Problem to solve: Reproduce each line of the entries that carries "feat".

───── Records for the exercise ─────

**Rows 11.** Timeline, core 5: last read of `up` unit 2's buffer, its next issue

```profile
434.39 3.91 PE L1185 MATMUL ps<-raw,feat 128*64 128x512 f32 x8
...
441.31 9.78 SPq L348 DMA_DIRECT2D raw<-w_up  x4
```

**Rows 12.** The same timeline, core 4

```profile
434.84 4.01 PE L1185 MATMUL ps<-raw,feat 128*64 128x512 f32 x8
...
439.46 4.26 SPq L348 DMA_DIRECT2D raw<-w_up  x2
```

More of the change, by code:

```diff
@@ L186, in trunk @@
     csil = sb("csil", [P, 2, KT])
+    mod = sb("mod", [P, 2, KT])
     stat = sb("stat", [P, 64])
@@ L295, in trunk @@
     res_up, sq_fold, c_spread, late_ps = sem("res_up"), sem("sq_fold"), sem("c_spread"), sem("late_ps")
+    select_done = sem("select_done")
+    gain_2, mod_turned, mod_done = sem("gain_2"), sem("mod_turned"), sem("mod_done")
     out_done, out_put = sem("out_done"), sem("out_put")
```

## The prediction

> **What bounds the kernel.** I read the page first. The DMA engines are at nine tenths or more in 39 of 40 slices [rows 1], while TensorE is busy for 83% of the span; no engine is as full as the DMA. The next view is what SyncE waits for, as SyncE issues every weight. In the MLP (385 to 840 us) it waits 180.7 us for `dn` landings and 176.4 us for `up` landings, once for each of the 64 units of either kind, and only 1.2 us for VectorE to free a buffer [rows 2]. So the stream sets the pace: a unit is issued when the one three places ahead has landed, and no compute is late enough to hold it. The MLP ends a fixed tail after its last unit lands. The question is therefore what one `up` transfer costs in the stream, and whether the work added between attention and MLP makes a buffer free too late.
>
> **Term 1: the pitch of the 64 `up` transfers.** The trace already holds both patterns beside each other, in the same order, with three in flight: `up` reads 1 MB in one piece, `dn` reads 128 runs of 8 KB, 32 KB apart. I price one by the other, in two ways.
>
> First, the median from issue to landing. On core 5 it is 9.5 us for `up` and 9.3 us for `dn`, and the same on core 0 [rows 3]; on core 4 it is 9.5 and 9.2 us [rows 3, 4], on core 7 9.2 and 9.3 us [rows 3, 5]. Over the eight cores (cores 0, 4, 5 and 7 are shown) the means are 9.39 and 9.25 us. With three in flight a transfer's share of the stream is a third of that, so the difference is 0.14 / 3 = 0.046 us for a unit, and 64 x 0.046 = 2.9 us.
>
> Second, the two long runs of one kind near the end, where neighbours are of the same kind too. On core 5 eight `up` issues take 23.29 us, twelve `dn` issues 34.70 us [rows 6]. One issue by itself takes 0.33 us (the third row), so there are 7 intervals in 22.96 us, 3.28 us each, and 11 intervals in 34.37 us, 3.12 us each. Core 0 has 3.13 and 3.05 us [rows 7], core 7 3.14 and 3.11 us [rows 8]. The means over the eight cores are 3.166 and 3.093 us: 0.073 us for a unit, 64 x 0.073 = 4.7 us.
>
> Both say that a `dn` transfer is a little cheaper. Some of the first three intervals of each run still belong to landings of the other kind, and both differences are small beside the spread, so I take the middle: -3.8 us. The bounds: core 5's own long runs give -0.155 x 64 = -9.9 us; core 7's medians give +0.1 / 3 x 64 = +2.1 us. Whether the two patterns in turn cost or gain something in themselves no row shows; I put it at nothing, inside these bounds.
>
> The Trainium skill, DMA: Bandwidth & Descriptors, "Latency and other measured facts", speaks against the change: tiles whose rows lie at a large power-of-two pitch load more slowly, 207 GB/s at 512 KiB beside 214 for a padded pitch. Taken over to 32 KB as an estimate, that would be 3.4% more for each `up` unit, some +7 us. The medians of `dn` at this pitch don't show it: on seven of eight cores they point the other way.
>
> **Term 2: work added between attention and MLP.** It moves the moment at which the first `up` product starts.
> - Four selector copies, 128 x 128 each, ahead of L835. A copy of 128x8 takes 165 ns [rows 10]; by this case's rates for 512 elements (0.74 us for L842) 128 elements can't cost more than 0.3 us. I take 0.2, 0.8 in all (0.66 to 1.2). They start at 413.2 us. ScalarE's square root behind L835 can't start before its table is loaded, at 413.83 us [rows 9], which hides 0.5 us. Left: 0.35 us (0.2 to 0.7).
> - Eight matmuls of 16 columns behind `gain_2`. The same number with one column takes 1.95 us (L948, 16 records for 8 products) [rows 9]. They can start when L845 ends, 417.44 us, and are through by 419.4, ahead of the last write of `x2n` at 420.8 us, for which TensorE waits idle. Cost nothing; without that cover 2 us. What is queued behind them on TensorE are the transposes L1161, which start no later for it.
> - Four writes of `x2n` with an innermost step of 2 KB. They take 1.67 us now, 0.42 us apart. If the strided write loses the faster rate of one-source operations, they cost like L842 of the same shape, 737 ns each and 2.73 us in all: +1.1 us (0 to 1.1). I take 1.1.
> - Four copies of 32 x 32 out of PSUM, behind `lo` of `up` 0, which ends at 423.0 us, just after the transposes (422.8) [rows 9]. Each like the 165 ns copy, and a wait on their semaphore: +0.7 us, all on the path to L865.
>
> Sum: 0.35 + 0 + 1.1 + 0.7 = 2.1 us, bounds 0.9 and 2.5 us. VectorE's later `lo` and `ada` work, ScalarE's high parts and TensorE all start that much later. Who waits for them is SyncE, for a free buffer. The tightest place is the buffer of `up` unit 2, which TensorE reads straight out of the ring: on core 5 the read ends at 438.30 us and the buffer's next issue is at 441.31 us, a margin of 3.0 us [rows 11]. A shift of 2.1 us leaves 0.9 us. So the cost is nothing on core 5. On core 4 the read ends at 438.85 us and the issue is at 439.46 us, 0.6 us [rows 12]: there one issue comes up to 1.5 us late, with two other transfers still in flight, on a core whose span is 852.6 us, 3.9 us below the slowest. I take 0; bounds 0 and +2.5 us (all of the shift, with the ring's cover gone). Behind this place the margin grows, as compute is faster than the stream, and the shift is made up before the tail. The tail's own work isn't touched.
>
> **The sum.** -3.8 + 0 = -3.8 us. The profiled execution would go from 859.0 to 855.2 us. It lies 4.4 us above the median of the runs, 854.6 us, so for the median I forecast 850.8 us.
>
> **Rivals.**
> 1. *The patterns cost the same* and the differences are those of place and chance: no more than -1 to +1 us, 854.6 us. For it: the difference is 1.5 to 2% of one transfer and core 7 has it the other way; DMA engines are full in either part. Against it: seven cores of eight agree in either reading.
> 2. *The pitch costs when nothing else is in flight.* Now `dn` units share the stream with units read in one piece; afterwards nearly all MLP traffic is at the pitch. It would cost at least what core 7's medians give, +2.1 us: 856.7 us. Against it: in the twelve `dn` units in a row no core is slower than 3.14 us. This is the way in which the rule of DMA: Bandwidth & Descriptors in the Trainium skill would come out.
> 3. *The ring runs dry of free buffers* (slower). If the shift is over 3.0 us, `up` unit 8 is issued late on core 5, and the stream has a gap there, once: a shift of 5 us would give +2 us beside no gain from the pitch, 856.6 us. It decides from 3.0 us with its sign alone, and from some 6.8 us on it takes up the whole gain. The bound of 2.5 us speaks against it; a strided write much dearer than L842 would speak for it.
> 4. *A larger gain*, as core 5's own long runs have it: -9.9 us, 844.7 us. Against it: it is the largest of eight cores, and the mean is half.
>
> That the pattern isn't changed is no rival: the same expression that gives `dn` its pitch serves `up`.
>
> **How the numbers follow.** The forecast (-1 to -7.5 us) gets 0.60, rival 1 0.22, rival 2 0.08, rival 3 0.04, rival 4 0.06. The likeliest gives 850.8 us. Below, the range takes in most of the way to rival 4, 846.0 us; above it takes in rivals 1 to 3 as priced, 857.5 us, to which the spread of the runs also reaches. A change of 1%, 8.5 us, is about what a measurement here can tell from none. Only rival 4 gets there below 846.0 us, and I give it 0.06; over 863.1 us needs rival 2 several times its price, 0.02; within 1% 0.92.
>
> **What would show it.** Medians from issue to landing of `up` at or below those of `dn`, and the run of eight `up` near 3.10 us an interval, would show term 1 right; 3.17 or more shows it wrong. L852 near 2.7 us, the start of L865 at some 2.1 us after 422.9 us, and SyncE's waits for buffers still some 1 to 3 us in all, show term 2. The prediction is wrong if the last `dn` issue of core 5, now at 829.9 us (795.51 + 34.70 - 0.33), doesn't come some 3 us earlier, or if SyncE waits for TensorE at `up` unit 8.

─────

Response for this exercise:
434.39 3.91 PE L1185 MATMUL ps<-raw,feat 128*64 128x512 f32 x8
434.84 4.01 PE L1185 MATMUL ps<-raw,feat 128*64 128x512 f32 x8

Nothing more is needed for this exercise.